WHAT IS NEEDED: Give back, word for word, the line that contains "16. FFN tail: k" and all lines after it in the material, through the last; please include only these.

RECORD SET:
+ + + +

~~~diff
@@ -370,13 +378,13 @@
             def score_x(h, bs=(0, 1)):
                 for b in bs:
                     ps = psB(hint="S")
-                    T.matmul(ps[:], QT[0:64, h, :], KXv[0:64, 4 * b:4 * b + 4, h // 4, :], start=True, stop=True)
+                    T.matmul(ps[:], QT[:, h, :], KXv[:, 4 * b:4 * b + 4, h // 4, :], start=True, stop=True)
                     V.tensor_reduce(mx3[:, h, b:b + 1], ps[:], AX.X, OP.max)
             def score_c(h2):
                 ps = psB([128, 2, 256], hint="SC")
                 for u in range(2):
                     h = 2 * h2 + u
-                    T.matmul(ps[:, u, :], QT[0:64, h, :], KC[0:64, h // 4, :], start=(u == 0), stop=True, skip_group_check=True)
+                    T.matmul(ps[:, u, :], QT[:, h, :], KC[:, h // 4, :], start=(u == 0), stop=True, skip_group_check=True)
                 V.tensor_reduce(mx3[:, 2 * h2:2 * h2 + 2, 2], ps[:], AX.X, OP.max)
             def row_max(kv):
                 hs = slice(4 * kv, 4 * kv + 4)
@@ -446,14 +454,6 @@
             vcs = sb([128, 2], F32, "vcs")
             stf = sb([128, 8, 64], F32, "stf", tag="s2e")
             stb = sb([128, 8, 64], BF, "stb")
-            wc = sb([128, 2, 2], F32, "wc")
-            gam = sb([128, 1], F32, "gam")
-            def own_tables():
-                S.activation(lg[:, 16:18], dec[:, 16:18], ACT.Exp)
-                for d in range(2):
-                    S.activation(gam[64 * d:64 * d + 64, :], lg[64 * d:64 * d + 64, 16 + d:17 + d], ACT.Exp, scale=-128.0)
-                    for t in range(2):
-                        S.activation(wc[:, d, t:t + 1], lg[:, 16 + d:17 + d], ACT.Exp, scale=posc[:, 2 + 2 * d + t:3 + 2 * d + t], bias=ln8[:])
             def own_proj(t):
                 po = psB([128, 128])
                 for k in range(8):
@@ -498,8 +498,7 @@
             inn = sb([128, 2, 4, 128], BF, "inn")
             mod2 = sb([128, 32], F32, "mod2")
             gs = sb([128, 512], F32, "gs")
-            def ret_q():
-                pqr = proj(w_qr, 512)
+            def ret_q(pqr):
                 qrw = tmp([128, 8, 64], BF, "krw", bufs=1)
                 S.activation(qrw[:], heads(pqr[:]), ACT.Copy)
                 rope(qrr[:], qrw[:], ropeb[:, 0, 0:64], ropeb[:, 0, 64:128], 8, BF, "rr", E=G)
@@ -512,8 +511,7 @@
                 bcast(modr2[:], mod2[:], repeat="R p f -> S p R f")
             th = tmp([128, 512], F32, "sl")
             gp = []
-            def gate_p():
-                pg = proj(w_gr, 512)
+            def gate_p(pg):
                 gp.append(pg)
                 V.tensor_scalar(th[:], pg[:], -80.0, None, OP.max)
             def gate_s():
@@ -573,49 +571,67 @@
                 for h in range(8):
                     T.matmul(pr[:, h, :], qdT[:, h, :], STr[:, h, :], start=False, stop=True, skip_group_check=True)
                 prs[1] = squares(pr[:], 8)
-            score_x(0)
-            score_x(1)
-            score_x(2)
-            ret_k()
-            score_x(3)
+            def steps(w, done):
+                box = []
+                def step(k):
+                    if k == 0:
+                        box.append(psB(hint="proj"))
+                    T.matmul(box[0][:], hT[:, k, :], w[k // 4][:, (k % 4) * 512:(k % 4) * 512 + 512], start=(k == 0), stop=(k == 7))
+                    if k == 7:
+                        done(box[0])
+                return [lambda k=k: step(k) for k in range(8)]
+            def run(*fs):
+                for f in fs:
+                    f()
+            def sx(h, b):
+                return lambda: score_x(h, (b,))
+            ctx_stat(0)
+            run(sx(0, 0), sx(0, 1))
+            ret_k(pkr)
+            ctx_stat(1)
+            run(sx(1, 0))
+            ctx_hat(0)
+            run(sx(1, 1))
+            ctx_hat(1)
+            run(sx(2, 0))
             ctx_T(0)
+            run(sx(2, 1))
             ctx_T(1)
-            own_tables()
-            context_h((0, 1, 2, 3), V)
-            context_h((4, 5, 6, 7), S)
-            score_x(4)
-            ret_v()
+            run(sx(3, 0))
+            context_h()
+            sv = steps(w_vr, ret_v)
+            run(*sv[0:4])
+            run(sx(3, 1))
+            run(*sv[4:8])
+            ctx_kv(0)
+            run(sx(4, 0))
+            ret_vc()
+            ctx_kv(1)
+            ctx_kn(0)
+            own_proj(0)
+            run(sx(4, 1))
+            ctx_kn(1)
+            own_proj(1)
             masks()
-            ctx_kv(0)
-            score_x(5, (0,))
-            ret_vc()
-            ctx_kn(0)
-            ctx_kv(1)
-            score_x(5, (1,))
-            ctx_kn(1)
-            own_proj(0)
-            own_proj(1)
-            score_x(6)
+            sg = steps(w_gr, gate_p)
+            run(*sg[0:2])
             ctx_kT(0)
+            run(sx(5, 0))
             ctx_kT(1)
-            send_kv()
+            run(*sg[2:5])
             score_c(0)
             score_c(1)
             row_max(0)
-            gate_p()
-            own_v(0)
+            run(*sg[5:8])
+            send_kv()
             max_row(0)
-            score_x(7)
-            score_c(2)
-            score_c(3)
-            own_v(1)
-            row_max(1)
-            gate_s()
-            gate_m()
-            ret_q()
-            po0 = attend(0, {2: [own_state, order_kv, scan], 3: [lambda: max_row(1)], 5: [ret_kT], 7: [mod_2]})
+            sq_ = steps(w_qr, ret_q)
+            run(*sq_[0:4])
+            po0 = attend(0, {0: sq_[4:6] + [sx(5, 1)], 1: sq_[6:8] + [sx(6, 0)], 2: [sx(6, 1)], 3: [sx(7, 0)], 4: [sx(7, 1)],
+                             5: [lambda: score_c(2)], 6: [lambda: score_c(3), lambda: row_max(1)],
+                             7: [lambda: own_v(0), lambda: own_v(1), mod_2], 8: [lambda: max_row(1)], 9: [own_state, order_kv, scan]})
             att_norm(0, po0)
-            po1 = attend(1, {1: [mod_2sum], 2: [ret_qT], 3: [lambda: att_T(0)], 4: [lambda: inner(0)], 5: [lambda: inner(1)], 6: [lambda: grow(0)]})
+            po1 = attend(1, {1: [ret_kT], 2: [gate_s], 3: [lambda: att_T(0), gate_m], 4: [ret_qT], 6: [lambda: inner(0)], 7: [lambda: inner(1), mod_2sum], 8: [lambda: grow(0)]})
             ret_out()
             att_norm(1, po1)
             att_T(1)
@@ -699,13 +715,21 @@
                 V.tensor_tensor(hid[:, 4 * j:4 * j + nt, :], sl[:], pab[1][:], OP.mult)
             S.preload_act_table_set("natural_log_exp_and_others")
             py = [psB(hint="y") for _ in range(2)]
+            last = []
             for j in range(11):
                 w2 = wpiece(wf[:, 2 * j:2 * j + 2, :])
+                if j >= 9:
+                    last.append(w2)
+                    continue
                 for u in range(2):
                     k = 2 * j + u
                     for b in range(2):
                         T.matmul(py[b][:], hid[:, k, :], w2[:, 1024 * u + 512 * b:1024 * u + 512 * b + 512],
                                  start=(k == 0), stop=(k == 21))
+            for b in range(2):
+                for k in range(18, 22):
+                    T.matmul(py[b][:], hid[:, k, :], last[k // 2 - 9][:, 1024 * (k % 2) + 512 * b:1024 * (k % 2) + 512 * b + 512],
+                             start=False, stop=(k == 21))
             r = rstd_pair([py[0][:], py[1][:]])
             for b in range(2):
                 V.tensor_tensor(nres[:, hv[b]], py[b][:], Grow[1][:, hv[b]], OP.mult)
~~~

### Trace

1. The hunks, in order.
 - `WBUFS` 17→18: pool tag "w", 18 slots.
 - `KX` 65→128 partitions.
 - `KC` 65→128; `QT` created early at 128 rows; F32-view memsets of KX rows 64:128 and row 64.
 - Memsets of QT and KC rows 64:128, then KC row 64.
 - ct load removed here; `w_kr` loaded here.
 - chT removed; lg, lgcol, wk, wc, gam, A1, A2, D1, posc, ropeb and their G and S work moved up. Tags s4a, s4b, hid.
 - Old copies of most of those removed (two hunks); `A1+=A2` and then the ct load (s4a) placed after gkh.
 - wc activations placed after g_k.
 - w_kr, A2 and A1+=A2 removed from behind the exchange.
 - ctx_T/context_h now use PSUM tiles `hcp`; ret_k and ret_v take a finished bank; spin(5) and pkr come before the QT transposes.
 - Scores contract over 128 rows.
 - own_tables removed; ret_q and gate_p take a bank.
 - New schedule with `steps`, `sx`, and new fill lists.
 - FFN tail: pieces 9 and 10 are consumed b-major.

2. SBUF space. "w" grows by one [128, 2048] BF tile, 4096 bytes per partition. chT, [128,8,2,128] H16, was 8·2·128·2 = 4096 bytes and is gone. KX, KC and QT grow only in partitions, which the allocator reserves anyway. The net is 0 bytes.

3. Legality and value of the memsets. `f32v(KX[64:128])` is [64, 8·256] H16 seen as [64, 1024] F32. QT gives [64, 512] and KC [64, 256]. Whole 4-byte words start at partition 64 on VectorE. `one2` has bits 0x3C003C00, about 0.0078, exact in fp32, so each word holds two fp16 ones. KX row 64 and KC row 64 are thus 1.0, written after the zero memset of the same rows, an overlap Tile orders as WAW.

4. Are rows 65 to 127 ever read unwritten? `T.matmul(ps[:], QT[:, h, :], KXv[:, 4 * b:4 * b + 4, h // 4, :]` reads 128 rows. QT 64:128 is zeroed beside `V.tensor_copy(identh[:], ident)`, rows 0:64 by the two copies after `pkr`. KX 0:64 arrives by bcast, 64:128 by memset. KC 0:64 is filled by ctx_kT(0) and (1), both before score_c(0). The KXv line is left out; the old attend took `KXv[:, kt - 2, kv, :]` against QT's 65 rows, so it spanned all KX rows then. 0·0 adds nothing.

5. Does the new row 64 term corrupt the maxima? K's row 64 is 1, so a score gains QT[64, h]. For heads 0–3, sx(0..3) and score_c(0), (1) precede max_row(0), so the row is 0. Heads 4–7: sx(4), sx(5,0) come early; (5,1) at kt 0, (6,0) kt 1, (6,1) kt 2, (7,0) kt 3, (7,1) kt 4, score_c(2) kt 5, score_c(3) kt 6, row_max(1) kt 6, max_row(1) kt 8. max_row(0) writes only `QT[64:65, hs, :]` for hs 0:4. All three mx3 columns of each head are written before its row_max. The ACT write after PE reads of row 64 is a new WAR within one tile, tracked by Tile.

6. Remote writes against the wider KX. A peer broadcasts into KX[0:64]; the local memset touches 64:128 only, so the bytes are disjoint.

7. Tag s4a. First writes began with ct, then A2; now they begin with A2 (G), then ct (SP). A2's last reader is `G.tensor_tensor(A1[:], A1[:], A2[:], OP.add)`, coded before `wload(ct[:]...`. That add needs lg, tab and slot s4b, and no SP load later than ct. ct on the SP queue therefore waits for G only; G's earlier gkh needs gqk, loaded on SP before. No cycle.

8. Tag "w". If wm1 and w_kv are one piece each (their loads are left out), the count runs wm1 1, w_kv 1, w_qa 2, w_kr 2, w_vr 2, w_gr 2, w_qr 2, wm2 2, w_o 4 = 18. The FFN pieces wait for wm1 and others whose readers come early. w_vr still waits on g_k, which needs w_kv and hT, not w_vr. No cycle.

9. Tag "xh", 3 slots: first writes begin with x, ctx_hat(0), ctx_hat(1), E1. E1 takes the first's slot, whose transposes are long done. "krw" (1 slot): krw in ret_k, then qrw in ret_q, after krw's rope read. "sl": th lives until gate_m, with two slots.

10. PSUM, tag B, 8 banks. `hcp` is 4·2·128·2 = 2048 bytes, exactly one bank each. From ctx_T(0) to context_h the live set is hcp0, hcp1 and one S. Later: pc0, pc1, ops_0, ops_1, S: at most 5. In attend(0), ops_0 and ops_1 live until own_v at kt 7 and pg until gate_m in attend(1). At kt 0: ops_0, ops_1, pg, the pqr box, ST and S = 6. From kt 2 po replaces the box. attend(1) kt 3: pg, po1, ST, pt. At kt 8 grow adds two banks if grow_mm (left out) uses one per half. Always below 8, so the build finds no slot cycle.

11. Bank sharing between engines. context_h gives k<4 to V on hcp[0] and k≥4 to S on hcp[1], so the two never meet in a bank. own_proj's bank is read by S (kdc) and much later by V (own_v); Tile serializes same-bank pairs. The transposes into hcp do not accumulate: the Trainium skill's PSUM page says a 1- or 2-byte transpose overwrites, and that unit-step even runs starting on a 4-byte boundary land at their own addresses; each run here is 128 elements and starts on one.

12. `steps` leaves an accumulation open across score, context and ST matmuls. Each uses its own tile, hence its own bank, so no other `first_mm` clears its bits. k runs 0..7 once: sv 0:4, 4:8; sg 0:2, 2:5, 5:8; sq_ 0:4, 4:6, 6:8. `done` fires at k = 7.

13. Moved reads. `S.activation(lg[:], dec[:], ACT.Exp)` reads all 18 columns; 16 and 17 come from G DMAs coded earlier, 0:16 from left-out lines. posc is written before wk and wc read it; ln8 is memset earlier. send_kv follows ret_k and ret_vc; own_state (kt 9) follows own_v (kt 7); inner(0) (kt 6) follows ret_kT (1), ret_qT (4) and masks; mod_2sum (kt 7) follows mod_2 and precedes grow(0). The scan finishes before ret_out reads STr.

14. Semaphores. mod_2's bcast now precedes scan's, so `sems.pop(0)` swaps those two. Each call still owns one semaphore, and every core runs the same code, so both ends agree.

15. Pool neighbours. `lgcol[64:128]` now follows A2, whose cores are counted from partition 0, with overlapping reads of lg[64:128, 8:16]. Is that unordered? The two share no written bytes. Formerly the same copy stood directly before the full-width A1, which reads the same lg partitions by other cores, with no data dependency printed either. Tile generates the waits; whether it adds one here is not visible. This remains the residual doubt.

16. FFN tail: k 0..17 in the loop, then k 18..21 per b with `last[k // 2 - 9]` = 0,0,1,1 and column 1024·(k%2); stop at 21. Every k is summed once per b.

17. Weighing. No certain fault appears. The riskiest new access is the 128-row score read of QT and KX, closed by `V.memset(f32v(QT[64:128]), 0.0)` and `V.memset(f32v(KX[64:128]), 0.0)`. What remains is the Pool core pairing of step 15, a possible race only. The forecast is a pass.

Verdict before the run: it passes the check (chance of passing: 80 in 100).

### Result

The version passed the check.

+ + + +

WORKED SOLUTION:
16. FFN tail: k 0..17 in the loop, then k 18..21 per b with `last[k // 2 - 9]` = 0,0,1,1 and column 1024·(k%2); stop at 21. Every k is summed once per b.

17. Weighing. No certain fault appears. The riskiest new access is the 128-row score read of QT and KX, closed by `V.memset(f32v(QT[64:128]), 0.0)` and `V.memset(f32v(KX[64:128]), 0.0)`. What remains is the Pool core pairing of step 15, a possible race only. The forecast is a pass.

Verdict before the run: it passes the check (chance of passing: 80 in 100).

### Result

The version passed the check.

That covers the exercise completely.